## EXERCISE MATERIAL:
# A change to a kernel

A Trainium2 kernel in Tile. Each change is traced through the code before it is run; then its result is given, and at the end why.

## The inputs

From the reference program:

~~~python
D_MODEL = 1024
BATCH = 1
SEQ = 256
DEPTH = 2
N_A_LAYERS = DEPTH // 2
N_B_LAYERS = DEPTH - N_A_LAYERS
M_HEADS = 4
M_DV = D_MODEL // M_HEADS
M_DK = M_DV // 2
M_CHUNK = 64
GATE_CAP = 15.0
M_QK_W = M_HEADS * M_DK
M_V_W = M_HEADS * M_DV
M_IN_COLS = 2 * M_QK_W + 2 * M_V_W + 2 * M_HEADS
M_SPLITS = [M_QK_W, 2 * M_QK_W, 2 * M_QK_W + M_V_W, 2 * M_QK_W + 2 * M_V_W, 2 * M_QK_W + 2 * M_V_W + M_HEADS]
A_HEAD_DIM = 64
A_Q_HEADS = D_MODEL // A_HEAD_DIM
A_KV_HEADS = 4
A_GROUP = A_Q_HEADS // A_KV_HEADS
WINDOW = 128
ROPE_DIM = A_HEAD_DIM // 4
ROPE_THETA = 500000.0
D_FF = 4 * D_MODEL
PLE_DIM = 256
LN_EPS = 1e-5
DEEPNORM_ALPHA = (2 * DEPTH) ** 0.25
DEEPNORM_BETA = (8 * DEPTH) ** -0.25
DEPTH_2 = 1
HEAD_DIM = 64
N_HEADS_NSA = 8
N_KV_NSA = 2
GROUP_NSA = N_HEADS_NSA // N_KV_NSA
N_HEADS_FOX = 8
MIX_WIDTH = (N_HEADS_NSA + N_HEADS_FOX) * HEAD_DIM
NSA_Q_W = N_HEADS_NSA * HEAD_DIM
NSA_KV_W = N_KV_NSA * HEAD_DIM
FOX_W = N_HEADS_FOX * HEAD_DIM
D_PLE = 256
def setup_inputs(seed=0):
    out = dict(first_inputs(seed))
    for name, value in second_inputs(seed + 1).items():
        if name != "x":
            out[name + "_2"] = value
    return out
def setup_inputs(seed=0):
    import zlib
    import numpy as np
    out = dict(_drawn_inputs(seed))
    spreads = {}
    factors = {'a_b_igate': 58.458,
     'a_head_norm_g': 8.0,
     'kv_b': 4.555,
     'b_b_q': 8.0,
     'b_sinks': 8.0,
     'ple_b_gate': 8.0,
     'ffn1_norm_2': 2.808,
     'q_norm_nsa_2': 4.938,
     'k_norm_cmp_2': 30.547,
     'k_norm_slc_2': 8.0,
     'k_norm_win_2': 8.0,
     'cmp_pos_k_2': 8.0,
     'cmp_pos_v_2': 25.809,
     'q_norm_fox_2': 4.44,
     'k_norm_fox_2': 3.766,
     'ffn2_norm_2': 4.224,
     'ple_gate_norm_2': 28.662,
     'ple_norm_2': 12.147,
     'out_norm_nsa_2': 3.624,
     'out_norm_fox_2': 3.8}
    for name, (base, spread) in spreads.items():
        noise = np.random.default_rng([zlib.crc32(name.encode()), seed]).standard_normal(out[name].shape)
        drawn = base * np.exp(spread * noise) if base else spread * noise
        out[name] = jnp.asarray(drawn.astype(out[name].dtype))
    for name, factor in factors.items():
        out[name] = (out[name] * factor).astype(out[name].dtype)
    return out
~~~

...

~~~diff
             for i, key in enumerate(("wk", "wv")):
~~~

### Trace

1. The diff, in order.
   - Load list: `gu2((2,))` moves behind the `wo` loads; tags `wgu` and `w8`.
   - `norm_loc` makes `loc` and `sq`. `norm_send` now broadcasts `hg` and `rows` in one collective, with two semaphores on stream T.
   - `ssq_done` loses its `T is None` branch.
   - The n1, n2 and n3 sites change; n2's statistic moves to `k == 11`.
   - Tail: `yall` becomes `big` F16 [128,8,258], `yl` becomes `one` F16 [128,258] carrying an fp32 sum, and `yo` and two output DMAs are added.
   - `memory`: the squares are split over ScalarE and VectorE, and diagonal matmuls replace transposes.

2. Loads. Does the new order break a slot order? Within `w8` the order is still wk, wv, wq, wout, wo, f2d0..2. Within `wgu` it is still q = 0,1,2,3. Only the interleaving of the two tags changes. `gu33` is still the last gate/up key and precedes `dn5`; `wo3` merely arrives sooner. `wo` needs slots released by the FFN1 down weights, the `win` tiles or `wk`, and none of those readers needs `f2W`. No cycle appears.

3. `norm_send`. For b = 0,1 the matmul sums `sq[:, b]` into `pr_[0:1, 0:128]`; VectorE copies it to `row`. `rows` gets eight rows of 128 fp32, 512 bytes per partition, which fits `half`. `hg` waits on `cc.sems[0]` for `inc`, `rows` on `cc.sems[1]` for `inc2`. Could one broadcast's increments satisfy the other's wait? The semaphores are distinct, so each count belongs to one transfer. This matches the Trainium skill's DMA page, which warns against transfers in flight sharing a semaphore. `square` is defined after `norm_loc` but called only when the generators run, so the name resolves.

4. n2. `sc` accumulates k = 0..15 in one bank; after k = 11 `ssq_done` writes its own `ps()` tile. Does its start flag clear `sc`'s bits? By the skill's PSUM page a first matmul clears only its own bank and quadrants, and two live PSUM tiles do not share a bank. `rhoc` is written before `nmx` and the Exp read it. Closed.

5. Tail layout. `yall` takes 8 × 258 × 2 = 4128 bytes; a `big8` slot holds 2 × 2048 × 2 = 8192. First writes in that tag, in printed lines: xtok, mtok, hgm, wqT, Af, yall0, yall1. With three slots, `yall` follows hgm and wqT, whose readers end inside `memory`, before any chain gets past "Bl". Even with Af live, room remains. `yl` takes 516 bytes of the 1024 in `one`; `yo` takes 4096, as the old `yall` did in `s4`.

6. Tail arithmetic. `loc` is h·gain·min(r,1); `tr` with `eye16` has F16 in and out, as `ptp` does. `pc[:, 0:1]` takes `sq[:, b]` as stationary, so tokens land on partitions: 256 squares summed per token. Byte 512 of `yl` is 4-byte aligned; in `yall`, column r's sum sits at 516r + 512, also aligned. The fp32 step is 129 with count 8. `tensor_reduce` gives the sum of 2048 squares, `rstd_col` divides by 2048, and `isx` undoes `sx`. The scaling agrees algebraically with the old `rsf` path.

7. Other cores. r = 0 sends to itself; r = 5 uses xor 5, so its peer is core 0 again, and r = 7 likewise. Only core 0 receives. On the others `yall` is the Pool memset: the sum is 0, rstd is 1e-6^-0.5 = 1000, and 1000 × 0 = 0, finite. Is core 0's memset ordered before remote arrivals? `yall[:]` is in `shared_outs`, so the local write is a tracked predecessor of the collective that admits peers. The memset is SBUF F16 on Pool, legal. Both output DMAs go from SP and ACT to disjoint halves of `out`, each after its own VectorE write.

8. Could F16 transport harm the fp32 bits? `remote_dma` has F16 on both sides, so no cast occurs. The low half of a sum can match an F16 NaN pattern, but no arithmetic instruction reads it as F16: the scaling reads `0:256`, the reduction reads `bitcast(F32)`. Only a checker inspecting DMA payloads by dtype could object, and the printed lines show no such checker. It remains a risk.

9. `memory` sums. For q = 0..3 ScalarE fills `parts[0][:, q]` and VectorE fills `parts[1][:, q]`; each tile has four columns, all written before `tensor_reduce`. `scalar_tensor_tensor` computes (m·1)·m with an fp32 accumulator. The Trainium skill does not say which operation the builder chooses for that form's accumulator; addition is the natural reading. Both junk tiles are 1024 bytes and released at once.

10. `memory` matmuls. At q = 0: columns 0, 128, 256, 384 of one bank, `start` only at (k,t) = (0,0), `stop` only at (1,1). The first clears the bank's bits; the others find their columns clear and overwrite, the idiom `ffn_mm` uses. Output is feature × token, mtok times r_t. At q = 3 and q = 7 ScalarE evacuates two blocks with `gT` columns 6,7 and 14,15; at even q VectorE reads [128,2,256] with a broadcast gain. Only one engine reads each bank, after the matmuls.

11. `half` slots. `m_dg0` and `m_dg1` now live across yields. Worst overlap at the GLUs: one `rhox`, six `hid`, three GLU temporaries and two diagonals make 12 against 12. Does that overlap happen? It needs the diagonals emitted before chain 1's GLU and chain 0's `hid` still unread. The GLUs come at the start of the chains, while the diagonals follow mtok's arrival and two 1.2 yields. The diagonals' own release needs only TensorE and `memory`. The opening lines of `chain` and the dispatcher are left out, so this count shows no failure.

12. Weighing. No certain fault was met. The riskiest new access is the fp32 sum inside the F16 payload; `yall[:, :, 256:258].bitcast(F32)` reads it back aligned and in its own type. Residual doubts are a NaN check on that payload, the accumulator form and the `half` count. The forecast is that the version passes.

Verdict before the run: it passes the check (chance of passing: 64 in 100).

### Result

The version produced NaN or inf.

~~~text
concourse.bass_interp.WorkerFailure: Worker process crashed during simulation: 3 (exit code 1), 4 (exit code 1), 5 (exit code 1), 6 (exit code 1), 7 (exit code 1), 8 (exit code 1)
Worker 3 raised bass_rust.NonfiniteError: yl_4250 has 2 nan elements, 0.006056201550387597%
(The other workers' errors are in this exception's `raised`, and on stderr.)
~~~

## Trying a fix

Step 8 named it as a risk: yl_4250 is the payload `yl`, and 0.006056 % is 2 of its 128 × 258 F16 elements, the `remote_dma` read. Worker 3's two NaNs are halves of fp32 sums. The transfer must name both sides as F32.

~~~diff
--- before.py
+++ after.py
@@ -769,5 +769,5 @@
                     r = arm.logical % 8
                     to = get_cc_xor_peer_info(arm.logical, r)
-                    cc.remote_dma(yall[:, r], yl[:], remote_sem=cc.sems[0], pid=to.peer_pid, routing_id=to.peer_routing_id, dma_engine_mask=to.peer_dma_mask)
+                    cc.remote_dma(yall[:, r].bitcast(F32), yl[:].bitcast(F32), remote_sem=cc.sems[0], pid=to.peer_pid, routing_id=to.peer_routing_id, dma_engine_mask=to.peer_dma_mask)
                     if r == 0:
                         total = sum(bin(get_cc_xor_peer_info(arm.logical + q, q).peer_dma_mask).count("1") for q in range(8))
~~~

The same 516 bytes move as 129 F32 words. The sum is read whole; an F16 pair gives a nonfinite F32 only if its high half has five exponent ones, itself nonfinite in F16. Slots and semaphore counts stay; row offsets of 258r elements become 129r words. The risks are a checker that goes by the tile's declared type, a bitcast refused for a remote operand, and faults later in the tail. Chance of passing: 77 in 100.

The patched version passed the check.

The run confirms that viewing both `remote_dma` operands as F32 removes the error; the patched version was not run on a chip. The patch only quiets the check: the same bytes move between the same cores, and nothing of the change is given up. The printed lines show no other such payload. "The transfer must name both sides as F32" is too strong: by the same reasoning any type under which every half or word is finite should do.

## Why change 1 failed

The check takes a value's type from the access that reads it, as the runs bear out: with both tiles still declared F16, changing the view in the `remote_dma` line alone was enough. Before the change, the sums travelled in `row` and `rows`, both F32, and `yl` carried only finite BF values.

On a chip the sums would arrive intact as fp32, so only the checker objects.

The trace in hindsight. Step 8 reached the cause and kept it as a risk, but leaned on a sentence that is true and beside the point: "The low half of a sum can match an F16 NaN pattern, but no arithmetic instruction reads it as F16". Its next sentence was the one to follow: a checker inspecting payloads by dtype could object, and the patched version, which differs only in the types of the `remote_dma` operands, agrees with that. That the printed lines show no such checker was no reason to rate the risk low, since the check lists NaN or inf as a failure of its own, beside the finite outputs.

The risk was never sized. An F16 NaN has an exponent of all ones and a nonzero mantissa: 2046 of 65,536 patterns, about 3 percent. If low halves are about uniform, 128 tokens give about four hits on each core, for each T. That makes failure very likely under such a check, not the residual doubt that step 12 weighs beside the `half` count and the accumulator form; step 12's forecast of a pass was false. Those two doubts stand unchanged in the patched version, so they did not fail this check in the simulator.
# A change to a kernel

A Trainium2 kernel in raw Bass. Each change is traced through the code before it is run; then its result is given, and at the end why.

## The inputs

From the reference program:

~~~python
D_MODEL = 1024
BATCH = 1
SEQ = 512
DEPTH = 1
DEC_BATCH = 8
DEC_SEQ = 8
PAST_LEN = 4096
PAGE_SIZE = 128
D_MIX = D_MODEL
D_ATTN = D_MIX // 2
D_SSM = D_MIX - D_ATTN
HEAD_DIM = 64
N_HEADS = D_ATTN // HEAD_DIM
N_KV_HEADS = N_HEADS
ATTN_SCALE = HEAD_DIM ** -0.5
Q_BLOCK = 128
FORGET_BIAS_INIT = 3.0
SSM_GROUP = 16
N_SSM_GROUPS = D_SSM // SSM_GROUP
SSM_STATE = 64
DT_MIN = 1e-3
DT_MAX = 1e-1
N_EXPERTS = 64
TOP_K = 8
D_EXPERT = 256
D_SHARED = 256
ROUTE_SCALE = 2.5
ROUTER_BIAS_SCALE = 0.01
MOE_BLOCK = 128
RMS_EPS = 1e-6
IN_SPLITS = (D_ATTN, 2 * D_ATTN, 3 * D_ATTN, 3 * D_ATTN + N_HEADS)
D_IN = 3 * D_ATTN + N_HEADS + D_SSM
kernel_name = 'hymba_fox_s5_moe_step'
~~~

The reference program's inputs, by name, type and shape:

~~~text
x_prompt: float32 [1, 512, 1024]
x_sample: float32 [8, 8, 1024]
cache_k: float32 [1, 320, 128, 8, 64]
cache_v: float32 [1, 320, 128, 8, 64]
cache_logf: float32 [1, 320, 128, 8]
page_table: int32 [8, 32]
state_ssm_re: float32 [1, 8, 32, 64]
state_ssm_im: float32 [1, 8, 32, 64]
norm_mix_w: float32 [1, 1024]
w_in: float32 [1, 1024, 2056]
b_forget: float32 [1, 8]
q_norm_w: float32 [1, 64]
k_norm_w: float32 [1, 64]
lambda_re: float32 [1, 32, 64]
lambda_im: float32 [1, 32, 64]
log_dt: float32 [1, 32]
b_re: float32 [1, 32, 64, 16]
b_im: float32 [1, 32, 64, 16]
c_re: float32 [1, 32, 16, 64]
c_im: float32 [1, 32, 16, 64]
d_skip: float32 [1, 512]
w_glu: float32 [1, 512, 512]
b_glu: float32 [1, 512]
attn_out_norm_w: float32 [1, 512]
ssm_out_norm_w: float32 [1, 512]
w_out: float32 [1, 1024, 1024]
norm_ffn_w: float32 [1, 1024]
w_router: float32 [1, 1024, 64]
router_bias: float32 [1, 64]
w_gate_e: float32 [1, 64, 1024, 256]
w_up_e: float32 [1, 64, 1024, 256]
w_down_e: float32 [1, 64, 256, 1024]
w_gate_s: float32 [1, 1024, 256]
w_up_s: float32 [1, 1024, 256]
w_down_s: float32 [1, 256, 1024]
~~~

==

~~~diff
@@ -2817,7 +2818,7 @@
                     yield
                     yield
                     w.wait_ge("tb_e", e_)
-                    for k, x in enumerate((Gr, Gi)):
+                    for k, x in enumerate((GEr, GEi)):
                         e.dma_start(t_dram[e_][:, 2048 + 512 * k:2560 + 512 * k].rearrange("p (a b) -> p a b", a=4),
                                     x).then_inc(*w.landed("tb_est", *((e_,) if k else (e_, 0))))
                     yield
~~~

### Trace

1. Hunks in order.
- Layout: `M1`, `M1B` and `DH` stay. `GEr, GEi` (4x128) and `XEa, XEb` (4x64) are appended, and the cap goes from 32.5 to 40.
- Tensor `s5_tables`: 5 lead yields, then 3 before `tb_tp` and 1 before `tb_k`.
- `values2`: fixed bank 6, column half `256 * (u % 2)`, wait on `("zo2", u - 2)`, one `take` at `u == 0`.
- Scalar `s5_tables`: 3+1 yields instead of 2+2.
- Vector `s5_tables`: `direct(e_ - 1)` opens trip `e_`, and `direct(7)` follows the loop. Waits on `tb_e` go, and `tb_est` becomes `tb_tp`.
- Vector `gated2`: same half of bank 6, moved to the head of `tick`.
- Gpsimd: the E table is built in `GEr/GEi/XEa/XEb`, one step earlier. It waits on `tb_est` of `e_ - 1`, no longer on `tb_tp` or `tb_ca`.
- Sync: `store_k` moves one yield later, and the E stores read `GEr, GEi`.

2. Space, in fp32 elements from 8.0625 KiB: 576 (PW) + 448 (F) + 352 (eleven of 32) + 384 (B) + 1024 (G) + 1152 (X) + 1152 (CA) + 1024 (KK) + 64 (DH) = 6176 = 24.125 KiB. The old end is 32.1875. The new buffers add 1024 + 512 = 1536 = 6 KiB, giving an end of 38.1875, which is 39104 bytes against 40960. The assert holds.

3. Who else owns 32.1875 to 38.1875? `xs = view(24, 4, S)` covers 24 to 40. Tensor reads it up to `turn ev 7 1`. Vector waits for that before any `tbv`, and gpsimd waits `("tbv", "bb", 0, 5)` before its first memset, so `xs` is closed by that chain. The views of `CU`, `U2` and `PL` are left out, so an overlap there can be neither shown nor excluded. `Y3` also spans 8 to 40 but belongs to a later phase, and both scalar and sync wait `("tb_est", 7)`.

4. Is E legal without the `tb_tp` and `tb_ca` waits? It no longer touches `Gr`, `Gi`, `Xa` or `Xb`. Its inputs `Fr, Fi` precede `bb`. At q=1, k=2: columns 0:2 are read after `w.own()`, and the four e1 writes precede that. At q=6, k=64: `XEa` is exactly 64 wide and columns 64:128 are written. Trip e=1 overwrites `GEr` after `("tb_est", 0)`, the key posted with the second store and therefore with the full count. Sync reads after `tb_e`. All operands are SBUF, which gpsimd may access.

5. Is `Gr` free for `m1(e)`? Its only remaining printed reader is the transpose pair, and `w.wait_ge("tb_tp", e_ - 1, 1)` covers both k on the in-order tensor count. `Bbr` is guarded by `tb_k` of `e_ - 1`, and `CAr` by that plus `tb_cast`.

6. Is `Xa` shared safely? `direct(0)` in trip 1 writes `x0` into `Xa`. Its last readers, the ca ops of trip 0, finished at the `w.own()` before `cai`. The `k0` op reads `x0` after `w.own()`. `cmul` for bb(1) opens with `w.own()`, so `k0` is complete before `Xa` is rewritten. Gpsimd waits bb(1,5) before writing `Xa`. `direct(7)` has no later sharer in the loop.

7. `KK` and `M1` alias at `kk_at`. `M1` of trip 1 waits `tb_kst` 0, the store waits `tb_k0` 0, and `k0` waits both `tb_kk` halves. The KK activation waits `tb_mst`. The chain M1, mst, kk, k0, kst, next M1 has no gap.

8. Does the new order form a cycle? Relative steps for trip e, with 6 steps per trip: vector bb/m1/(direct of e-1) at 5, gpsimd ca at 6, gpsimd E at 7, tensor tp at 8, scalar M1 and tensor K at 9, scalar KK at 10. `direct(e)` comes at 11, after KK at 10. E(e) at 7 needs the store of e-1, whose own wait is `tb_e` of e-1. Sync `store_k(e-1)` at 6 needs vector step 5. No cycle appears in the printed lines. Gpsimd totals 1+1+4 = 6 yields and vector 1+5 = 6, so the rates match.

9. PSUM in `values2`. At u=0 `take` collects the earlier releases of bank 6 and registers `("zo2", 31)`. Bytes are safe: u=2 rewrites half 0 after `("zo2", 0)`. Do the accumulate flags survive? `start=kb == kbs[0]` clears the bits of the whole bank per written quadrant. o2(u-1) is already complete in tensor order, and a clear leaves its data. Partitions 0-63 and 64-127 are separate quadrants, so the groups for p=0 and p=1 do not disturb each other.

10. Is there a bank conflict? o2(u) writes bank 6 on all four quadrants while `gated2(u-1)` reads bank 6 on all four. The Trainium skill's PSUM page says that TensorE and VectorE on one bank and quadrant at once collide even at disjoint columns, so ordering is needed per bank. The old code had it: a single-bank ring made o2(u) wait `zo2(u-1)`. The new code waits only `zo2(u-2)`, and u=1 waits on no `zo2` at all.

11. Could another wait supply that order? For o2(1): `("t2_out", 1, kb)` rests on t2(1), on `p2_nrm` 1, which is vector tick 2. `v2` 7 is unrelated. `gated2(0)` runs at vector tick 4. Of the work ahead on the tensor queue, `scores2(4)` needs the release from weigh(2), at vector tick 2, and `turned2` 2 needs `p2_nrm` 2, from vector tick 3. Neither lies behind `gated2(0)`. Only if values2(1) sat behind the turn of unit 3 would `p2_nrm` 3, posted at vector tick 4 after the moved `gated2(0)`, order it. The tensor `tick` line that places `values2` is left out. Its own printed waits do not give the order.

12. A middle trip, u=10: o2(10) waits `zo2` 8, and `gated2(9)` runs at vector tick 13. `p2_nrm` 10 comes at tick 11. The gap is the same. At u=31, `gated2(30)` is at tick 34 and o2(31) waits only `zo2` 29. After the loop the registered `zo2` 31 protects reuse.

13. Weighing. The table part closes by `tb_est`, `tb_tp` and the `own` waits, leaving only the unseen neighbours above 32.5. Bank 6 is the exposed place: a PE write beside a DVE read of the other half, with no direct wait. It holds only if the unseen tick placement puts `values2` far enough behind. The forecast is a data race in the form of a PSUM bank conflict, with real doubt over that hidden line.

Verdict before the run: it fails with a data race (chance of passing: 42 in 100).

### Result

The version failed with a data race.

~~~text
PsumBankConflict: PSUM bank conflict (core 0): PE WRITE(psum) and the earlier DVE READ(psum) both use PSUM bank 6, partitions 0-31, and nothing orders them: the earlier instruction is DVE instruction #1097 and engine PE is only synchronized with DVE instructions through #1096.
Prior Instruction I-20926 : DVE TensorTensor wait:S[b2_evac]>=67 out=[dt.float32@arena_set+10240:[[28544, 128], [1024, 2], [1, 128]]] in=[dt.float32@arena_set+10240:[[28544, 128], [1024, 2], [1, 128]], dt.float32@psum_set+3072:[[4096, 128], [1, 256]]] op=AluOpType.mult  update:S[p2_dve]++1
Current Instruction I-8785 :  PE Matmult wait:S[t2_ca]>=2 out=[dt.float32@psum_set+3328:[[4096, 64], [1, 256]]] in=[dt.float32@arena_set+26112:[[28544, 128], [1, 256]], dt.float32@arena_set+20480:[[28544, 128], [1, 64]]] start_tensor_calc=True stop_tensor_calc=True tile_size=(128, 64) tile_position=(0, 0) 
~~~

## TRY IT:
Which lines in the listing above hold the word "follows"? Show each of them.

## SOLUTION:
5. Tail layout. `yall` takes 8 × 258 × 2 = 4128 bytes; a `big8` slot holds 2 × 2048 × 2 = 8192. First writes in that tag, in printed lines: xtok, mtok, hgm, wqT, Af, yall0, yall1. With three slots, `yall` follows hgm and wqT, whose readers end inside `memory`, before any chain gets past "Bl". Even with Af live, room remains. `yl` takes 516 bytes of the 1024 in `one`; `yo` takes 4096, as the old `yall` did in `s4`.
- Vector `s5_tables`: `direct(e_ - 1)` opens trip `e_`, and `direct(7)` follows the loop. Waits on `tb_e` go, and `tb_est` becomes `tb_tp`.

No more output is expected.